**AIM OF THE TASK**
Tally up the lines in the following entries where the string "written" appears, and answer with the number alone.

**DATA FOR PROCESSING**
○ ○ ○ ○ ○
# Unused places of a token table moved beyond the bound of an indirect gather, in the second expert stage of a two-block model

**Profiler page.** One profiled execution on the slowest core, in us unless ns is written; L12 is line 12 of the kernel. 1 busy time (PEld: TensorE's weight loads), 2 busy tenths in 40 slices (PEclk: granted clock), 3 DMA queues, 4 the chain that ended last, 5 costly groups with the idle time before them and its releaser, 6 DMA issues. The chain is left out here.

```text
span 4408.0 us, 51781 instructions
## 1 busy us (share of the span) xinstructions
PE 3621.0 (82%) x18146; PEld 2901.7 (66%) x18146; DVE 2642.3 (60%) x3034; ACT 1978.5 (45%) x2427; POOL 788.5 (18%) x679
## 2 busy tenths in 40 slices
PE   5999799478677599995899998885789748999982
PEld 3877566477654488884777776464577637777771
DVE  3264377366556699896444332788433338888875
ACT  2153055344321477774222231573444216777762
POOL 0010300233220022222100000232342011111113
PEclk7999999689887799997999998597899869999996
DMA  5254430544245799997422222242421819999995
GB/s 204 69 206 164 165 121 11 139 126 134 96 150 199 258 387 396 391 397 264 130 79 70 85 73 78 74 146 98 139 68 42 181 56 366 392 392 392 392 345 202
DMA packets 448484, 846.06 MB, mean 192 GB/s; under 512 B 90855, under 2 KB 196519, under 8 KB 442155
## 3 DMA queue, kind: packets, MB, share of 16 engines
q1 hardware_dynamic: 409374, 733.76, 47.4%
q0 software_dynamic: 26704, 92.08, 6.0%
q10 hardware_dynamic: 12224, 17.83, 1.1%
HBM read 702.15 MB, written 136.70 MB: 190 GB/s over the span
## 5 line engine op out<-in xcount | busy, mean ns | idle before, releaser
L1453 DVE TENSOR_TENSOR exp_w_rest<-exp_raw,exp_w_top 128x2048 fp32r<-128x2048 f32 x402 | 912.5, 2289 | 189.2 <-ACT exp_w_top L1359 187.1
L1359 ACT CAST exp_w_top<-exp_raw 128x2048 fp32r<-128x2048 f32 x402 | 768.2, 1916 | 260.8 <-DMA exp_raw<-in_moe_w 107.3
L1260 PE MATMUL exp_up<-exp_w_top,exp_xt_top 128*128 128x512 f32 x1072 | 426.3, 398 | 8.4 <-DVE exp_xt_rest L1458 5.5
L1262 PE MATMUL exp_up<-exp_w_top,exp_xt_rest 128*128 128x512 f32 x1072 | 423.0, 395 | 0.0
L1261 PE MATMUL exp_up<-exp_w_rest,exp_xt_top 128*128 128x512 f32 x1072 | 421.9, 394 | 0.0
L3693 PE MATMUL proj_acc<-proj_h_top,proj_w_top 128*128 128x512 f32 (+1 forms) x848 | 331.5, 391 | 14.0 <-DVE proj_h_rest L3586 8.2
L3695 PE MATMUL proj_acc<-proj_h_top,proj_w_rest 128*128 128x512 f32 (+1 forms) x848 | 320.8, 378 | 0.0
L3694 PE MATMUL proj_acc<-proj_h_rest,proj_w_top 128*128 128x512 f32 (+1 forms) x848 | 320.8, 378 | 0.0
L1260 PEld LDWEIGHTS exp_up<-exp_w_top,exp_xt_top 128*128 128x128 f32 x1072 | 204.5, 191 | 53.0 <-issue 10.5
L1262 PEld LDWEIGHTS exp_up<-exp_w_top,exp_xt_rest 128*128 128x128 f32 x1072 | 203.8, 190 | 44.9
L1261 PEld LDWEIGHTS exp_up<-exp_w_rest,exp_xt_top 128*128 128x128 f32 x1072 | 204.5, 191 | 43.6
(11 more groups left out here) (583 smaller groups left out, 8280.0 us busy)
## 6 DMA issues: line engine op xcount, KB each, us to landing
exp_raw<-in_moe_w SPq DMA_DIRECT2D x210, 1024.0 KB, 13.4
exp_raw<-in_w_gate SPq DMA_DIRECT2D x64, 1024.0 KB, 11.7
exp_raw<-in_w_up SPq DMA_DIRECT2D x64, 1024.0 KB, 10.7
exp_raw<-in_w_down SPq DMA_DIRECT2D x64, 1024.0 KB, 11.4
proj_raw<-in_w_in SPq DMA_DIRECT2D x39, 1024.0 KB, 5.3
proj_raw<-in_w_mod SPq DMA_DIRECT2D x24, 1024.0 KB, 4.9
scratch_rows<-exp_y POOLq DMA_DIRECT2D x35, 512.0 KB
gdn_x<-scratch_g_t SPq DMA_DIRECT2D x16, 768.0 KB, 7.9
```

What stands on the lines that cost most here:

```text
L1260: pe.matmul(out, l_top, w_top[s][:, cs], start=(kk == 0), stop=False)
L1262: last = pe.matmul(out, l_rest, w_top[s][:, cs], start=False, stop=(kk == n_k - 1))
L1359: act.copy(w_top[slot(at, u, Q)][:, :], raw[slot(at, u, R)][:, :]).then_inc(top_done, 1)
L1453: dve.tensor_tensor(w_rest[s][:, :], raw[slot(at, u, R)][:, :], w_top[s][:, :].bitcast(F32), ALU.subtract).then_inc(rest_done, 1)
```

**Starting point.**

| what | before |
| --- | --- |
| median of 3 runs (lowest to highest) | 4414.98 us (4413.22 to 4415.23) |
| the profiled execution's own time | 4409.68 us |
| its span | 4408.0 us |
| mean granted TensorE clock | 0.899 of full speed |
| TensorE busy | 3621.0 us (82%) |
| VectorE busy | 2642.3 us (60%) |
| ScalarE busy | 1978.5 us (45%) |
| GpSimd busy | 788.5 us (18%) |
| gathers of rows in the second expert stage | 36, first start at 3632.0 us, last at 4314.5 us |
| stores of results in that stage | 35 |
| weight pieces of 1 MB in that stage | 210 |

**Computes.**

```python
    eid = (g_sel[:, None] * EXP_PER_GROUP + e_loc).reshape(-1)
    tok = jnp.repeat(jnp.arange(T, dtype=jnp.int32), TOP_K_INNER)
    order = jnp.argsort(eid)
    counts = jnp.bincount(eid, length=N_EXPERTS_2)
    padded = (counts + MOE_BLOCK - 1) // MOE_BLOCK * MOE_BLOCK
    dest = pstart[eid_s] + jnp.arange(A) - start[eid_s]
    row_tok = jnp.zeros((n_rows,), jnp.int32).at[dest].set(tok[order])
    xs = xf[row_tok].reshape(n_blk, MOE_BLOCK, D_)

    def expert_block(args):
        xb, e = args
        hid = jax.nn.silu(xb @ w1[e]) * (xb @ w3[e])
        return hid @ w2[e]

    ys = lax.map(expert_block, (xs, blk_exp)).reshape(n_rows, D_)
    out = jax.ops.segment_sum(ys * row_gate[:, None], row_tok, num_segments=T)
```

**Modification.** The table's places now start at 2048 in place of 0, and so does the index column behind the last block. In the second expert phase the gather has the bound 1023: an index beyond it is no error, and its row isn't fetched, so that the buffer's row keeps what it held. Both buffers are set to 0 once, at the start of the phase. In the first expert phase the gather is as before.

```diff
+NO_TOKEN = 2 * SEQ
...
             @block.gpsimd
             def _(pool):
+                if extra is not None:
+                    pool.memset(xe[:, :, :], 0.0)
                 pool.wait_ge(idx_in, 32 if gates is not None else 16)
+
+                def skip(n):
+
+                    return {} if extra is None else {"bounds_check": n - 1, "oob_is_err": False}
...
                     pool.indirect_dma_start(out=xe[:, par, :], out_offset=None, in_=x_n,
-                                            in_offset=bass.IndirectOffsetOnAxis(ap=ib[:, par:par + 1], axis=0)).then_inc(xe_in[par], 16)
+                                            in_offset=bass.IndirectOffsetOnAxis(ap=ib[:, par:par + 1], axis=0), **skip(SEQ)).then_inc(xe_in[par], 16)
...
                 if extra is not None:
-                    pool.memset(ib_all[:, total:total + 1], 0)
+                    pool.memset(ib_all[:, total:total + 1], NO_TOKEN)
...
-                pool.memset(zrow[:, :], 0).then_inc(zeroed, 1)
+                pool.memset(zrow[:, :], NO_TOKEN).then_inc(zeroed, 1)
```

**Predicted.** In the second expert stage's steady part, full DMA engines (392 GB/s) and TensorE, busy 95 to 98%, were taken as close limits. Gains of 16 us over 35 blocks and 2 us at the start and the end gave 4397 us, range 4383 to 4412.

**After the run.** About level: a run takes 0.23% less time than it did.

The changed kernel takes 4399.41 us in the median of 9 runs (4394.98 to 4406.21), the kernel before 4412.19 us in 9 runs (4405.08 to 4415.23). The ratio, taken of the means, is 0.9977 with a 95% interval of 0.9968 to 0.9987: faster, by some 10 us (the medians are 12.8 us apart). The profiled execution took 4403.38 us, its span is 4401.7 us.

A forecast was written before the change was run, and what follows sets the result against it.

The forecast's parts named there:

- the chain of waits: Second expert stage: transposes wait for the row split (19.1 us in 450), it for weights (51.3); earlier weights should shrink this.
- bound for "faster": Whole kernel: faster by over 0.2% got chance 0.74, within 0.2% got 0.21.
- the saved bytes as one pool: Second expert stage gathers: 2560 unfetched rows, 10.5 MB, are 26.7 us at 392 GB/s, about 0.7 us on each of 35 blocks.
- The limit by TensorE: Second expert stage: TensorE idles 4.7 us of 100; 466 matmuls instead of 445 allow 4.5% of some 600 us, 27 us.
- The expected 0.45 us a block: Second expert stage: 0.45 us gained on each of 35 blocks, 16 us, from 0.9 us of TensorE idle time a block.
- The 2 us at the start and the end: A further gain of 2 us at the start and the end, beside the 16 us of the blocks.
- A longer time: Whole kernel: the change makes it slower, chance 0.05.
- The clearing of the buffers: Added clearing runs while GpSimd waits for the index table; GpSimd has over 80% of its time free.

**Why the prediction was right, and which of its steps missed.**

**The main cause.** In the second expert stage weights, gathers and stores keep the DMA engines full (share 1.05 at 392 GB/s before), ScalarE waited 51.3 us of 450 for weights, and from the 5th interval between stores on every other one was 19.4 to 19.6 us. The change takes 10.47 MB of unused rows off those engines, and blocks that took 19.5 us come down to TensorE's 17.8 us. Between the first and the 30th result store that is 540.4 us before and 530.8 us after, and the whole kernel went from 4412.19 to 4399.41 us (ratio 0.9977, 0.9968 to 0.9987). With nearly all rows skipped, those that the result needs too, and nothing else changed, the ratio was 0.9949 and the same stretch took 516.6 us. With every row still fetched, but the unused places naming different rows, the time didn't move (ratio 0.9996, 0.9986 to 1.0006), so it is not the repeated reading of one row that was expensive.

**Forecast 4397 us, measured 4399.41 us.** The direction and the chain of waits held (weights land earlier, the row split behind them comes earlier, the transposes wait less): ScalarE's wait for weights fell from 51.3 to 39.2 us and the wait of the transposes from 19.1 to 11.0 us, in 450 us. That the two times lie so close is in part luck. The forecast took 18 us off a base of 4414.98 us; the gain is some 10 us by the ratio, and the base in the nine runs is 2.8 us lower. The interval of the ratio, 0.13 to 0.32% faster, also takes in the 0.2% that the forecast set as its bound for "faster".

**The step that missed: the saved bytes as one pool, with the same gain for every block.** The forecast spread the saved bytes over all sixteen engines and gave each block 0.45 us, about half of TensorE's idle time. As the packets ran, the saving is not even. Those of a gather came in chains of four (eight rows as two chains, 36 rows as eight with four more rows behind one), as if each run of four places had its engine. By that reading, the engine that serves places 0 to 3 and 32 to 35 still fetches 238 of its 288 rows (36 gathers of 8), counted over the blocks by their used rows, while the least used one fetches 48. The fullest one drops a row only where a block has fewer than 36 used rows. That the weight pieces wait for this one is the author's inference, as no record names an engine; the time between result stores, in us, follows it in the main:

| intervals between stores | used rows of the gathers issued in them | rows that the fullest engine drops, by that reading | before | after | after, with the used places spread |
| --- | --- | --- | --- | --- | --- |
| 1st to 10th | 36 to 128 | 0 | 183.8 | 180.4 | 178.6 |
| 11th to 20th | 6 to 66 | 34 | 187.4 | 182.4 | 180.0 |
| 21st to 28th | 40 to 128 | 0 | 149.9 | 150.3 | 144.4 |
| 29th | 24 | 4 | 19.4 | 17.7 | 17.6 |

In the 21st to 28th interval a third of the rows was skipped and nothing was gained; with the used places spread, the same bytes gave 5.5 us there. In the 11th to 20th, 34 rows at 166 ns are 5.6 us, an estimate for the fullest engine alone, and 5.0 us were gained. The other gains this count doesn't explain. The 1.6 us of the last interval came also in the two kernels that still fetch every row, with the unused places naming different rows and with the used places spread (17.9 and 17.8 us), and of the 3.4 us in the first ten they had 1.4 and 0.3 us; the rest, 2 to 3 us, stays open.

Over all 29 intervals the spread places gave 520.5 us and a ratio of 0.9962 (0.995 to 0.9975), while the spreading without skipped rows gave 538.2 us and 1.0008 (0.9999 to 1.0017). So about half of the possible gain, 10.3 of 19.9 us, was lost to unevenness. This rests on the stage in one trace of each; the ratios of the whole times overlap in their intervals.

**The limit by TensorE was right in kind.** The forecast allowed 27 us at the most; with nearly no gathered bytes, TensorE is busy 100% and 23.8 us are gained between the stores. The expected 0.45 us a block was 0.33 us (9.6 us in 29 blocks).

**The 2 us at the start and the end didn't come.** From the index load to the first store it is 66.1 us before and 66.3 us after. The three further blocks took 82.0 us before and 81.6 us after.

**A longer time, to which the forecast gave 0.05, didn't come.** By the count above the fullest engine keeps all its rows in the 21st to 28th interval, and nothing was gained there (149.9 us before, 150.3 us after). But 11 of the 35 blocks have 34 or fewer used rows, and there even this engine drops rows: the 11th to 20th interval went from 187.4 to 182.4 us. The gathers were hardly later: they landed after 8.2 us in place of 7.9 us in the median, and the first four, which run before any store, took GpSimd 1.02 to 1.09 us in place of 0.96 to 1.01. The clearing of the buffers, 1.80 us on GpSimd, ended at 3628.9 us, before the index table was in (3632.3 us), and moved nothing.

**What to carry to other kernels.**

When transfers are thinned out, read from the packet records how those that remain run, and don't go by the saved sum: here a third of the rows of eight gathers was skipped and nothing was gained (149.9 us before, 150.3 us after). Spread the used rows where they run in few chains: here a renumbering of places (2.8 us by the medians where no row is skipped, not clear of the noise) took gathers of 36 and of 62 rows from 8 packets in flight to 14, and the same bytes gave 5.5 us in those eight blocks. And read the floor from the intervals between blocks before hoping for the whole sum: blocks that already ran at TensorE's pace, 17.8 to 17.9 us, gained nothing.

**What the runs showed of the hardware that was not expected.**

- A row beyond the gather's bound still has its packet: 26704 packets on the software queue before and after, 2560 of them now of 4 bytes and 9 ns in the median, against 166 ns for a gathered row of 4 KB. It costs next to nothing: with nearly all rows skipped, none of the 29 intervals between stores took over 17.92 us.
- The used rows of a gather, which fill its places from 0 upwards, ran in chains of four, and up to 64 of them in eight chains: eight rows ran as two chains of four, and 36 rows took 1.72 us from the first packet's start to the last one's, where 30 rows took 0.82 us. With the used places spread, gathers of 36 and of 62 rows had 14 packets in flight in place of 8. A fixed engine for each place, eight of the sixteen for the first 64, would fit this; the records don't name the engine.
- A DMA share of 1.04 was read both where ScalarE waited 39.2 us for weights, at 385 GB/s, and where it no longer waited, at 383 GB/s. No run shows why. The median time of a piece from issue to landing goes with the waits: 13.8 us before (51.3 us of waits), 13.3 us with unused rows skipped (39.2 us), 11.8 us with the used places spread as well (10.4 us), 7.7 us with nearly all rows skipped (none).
○ ○ ○ ○ ○
**ANSWER SPACE**
3